YOUR TASK => Give back exactly the lines of the material below that start at the line containing "ks = jax.random.split(key, 12)" and end at the line containing "dn_a_log = jnp.log(a_init)", and no others.

RECORDS FOR THIS EXERCISE =>

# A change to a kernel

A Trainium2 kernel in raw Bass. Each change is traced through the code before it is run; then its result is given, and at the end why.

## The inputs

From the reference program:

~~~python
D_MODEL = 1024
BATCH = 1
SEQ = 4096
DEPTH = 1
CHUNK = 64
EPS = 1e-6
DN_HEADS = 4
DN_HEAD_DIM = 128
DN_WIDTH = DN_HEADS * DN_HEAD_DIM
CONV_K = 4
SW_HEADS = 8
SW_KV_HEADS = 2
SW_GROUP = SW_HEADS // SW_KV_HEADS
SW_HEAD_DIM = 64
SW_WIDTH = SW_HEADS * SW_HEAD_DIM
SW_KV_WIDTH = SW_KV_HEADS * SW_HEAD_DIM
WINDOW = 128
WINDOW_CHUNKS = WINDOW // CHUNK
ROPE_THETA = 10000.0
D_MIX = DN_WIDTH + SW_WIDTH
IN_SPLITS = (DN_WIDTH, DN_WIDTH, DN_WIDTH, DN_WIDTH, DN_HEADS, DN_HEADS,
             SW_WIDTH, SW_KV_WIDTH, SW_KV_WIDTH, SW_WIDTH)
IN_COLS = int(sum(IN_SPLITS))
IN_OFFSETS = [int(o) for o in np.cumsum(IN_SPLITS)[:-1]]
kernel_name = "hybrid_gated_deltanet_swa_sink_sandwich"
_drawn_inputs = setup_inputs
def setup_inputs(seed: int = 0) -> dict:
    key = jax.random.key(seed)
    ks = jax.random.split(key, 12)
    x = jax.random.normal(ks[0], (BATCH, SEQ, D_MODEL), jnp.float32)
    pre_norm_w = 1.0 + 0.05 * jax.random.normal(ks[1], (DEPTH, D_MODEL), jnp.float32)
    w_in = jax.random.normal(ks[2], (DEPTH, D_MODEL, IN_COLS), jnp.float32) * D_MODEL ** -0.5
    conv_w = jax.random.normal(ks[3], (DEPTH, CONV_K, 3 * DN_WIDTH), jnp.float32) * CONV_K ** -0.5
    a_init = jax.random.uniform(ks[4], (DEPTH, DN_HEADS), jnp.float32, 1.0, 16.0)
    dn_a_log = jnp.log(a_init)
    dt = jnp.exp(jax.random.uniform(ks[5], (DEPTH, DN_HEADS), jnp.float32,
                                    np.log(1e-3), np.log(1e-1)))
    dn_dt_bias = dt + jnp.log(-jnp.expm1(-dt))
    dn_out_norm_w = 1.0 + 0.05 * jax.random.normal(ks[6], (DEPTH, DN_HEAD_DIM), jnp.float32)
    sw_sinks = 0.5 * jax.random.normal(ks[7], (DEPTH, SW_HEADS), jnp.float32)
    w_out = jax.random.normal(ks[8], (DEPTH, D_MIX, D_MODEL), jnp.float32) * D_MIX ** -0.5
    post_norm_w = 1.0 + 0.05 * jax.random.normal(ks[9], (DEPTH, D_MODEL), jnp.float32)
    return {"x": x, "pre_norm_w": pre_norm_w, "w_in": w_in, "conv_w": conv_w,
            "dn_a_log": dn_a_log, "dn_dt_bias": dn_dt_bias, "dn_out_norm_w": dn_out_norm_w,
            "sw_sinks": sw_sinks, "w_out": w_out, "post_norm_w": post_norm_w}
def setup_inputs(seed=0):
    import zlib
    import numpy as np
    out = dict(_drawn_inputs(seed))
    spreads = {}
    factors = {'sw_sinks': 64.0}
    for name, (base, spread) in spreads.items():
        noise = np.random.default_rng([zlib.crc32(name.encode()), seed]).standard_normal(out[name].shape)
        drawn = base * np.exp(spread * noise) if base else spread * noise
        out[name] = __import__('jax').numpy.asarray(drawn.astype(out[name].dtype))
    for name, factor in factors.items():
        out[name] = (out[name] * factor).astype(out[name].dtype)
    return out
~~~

WRITTEN ANSWER =>
    ks = jax.random.split(key, 12)
    x = jax.random.normal(ks[0], (BATCH, SEQ, D_MODEL), jnp.float32)
    pre_norm_w = 1.0 + 0.05 * jax.random.normal(ks[1], (DEPTH, D_MODEL), jnp.float32)
    w_in = jax.random.normal(ks[2], (DEPTH, D_MODEL, IN_COLS), jnp.float32) * D_MODEL ** -0.5
    conv_w = jax.random.normal(ks[3], (DEPTH, CONV_K, 3 * DN_WIDTH), jnp.float32) * CONV_K ** -0.5
    a_init = jax.random.uniform(ks[4], (DEPTH, DN_HEADS), jnp.float32, 1.0, 16.0)
    dn_a_log = jnp.log(a_init)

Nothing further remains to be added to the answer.